# TASK GOAL:
From the records below, extract only the lines running from the line with "1. Hunks in order." to the line with "2. Does the weight", both lines included, reproducing them exactly.

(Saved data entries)

● ● ● ● ●

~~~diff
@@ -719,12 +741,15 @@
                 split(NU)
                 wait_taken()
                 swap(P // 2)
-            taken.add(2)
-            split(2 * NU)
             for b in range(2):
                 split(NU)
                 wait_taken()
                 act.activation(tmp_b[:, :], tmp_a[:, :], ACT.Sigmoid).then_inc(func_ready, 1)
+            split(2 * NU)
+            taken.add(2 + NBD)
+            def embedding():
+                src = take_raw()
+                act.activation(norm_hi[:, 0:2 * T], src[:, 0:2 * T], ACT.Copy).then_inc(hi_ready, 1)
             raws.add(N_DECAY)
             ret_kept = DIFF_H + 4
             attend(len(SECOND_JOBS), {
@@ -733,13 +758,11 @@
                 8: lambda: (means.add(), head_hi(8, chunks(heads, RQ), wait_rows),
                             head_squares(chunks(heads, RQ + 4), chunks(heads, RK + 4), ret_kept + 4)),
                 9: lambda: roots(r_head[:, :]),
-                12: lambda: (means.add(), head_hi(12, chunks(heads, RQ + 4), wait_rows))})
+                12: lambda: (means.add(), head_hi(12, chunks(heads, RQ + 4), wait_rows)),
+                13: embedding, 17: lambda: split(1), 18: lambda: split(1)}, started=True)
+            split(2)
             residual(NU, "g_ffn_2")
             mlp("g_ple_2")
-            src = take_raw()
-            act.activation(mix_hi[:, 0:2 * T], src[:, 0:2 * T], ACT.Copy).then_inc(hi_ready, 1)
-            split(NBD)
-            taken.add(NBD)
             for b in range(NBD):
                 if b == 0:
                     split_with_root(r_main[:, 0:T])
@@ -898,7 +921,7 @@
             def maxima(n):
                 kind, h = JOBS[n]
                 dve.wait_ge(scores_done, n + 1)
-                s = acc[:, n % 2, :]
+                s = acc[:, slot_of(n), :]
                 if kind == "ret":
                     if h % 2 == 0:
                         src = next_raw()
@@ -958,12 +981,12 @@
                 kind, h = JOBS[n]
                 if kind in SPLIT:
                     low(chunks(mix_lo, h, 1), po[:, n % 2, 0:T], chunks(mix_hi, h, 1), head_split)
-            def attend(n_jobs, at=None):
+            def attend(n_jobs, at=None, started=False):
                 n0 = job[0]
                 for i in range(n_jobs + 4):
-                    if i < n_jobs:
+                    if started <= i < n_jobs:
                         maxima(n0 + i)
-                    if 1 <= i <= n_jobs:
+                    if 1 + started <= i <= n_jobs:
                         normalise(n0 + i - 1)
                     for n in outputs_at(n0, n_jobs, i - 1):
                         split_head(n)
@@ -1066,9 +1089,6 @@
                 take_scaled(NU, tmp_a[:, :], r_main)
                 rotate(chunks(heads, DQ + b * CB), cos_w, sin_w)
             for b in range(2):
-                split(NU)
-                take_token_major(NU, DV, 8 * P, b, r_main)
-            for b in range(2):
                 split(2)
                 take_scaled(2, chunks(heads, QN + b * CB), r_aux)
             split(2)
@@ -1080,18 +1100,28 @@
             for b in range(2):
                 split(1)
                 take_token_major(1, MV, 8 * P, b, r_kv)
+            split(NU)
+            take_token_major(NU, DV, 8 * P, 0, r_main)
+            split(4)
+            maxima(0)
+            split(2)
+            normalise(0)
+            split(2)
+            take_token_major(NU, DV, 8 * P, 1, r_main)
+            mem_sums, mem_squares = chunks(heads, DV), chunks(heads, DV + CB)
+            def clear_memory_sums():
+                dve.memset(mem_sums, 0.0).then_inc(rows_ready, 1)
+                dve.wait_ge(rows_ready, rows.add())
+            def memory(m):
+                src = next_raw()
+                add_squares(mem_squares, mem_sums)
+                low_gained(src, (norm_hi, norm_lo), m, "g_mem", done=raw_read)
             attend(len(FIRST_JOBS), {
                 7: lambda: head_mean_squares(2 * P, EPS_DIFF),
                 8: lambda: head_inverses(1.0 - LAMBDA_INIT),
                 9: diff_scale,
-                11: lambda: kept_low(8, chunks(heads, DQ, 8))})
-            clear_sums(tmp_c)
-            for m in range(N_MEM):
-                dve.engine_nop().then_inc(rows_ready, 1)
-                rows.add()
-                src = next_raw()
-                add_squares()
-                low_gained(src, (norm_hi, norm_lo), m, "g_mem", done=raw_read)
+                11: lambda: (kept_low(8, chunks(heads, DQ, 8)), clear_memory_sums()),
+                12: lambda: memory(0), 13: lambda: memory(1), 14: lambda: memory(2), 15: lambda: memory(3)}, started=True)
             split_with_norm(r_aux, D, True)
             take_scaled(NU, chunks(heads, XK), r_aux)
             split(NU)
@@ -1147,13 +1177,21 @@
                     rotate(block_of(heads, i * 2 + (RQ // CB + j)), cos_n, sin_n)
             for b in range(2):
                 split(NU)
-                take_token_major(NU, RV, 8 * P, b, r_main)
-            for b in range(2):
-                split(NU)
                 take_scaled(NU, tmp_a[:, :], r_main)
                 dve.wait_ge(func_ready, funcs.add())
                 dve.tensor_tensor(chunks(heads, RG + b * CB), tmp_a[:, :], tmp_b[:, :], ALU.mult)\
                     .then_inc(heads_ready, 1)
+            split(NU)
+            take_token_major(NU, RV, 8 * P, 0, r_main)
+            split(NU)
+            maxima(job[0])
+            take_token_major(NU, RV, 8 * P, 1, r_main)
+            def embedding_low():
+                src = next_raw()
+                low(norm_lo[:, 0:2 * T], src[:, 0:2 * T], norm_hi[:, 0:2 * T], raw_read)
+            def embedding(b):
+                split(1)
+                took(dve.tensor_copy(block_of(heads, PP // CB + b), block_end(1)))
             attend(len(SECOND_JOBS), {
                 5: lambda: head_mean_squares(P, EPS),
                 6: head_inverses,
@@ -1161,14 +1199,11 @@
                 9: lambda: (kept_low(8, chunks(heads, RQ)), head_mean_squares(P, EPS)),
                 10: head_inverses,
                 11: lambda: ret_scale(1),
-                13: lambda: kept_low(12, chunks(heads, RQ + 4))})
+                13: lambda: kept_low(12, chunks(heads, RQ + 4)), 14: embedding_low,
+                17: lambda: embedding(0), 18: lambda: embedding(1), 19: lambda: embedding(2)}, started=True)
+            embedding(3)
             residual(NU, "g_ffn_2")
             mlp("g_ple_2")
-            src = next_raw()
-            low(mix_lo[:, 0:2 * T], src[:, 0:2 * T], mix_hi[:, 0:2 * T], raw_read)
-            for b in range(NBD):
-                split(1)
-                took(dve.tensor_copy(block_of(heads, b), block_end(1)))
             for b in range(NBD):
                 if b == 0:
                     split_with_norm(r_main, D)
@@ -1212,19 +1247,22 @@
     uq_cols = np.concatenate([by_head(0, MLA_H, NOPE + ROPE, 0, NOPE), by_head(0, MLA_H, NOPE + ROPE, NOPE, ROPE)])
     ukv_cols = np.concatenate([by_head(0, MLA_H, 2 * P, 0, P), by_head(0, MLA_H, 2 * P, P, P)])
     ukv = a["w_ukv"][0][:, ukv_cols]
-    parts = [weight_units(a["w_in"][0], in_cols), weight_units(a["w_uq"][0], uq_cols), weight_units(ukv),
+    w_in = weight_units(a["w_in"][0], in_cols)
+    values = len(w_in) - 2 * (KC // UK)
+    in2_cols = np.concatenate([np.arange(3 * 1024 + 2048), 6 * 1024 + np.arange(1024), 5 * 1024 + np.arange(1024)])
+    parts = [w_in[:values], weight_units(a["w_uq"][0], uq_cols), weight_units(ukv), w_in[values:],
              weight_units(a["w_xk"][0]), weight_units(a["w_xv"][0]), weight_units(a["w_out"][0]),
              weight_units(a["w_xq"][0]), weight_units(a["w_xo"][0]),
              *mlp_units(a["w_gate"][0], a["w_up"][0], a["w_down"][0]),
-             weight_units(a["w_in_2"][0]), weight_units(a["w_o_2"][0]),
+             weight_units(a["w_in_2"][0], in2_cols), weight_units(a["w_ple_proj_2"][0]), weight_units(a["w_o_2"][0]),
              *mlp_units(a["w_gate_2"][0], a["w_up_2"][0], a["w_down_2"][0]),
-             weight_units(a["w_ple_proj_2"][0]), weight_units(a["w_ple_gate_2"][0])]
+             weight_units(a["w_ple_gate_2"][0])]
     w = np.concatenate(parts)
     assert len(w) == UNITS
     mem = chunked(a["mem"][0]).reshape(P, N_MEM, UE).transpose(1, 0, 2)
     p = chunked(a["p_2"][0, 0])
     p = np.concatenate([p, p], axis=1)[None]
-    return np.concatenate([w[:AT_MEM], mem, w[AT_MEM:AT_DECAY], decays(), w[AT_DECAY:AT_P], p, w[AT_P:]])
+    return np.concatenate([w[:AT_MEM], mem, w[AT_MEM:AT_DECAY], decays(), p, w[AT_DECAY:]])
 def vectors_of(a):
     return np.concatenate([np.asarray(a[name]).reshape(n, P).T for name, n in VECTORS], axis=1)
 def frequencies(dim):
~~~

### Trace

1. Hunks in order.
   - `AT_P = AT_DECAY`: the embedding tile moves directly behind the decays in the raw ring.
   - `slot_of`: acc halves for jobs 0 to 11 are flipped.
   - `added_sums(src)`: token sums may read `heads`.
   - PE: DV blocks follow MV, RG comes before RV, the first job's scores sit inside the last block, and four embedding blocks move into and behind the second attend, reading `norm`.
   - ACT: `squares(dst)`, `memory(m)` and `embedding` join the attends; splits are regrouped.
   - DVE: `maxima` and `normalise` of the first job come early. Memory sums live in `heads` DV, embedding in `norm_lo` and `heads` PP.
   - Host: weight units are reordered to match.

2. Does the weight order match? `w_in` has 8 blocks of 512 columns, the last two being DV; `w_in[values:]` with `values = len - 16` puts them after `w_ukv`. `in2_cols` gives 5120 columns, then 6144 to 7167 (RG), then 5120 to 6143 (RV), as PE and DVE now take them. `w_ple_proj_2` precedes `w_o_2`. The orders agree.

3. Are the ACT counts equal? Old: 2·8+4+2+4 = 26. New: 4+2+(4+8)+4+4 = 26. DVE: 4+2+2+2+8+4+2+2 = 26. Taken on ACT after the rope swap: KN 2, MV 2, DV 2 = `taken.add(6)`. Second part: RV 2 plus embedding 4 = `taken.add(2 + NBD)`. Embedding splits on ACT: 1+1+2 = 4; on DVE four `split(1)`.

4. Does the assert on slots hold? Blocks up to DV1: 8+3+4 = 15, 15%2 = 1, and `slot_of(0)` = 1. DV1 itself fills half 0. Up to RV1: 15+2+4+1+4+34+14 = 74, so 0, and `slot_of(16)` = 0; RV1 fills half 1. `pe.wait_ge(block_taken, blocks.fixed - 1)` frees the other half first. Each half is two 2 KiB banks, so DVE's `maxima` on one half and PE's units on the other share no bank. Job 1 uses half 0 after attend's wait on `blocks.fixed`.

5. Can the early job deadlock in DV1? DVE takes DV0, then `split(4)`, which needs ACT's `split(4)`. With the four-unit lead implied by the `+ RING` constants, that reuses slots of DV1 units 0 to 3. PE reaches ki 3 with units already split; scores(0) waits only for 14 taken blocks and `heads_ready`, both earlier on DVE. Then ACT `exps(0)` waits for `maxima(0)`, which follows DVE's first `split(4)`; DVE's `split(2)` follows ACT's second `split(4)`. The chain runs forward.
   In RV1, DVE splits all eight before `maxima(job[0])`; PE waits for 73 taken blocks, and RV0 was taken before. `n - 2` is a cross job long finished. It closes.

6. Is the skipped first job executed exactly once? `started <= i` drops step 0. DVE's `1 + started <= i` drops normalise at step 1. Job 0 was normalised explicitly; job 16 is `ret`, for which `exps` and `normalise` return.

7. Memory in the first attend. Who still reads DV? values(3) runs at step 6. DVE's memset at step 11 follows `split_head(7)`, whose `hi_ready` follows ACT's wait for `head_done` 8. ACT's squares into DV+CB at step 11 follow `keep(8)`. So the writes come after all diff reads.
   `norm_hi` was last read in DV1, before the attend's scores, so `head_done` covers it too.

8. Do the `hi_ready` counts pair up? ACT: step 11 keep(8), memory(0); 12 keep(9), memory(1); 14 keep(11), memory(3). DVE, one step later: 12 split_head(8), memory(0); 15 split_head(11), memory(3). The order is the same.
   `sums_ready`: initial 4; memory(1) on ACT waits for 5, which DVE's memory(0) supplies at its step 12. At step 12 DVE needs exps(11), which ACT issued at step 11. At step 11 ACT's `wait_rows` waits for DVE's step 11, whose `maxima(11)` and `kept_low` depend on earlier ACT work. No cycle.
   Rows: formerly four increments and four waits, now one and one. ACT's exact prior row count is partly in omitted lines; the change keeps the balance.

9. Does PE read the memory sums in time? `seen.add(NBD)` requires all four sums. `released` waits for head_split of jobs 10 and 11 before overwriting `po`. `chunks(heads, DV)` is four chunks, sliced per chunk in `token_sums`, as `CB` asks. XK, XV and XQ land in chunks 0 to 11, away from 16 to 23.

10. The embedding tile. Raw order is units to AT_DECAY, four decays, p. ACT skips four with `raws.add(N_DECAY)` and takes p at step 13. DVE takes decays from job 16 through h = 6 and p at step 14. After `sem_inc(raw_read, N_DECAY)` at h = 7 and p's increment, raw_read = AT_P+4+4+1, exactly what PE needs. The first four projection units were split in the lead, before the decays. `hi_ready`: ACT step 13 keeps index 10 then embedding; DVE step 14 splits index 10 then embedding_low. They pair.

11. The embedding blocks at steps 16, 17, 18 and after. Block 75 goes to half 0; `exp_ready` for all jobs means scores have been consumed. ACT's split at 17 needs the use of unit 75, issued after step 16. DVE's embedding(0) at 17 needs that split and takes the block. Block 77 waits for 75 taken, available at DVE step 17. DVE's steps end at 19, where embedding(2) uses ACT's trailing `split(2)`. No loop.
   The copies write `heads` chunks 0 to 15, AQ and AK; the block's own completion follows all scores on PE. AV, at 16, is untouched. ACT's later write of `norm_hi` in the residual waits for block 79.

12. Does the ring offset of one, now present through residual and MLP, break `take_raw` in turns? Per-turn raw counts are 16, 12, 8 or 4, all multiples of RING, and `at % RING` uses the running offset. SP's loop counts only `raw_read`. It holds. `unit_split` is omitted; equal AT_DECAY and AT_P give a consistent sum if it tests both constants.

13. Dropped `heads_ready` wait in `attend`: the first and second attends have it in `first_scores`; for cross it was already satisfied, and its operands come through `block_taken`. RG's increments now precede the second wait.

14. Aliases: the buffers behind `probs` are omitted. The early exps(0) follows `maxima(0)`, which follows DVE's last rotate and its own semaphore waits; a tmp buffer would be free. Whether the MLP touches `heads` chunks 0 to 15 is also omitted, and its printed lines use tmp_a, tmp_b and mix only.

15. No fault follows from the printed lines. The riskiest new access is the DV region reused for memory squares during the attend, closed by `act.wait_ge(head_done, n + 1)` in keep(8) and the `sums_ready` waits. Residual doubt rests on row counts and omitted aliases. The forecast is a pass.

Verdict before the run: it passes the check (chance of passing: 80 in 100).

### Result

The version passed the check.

● ● ● ● ●

# REPLY:
1. Hunks in order.
   - `AT_P = AT_DECAY`: the embedding tile moves directly behind the decays in the raw ring.
   - `slot_of`: acc halves for jobs 0 to 11 are flipped.
   - `added_sums(src)`: token sums may read `heads`.
   - PE: DV blocks follow MV, RG comes before RV, the first job's scores sit inside the last block, and four embedding blocks move into and behind the second attend, reading `norm`.
   - ACT: `squares(dst)`, `memory(m)` and `embedding` join the attends; splits are regrouped.
   - DVE: `maxima` and `normalise` of the first job come early. Memory sums live in `heads` DV, embedding in `norm_lo` and `heads` PP.
   - Host: weight units are reordered to match.

2. Does the weight order match? `w_in` has 8 blocks of 512 columns, the last two being DV; `w_in[values:]` with `values = len - 16` puts them after `w_ukv`. `in2_cols` gives 5120 columns, then 6144 to 7167 (RG), then 5120 to 6143 (RV), as PE and DVE now take them. `w_ple_proj_2` precedes `w_o_2`. The orders agree.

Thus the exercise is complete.